- **Exercise details**
Search the records for the word "turns" and report each line that has it.

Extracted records
|---|
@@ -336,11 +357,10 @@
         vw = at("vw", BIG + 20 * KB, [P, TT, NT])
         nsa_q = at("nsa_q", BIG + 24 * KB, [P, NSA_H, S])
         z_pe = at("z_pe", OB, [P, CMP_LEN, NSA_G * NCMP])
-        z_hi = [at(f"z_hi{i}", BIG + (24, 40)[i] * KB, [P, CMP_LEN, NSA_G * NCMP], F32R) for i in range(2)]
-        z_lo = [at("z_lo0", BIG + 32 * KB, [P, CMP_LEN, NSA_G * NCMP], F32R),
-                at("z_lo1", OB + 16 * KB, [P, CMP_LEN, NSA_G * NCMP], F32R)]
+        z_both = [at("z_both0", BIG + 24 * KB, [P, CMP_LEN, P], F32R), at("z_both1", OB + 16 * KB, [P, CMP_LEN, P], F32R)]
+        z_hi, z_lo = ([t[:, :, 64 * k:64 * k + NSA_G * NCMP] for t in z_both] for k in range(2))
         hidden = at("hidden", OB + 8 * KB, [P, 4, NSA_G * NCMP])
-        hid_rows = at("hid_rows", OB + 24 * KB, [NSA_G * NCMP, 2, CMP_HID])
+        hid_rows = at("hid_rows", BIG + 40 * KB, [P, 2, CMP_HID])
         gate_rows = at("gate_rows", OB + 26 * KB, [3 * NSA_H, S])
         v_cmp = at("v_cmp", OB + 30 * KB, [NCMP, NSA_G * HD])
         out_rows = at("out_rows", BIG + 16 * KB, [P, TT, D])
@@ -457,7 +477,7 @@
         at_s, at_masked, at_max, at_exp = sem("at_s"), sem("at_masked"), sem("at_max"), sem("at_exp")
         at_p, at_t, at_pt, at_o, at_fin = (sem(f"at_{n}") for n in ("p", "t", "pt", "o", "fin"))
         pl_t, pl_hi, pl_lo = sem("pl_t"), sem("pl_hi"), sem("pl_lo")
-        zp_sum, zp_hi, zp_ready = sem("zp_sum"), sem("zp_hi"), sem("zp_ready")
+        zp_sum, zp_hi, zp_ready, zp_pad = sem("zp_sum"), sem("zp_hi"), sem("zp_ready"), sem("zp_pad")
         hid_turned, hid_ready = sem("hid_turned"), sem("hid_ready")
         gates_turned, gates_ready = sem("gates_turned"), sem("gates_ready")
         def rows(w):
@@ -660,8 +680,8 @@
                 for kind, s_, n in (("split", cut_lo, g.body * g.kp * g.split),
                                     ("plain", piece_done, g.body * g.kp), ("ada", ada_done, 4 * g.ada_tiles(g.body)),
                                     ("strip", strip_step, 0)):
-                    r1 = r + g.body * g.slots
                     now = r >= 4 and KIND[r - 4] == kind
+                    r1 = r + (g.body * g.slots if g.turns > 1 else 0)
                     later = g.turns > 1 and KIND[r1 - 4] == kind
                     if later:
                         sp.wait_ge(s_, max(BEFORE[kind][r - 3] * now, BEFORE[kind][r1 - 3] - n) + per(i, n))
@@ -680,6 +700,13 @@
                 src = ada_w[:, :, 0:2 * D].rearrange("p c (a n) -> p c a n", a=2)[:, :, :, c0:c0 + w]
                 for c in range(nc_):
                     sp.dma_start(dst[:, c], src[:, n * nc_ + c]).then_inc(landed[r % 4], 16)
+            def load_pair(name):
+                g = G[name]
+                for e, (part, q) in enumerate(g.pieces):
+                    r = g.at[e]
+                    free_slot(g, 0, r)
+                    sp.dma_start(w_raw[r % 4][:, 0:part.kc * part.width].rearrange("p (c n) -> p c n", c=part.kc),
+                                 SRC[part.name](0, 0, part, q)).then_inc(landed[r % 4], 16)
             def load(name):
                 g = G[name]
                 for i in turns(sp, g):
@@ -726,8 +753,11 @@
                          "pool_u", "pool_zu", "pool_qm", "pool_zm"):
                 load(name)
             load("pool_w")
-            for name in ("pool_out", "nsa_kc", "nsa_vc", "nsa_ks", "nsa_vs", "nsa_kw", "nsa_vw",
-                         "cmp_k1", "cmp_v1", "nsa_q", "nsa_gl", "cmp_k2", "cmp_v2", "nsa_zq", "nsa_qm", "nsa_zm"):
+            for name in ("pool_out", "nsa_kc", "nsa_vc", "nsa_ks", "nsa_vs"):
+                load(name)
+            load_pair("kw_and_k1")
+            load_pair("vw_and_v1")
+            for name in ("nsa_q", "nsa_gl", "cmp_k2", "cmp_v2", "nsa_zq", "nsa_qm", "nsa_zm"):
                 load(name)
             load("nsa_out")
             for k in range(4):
|---|
- **Answer section**
+                    r1 = r + (g.body * g.slots if g.turns > 1 else 0)
                     later = g.turns > 1 and KIND[r1 - 4] == kind
                 for i in turns(sp, g):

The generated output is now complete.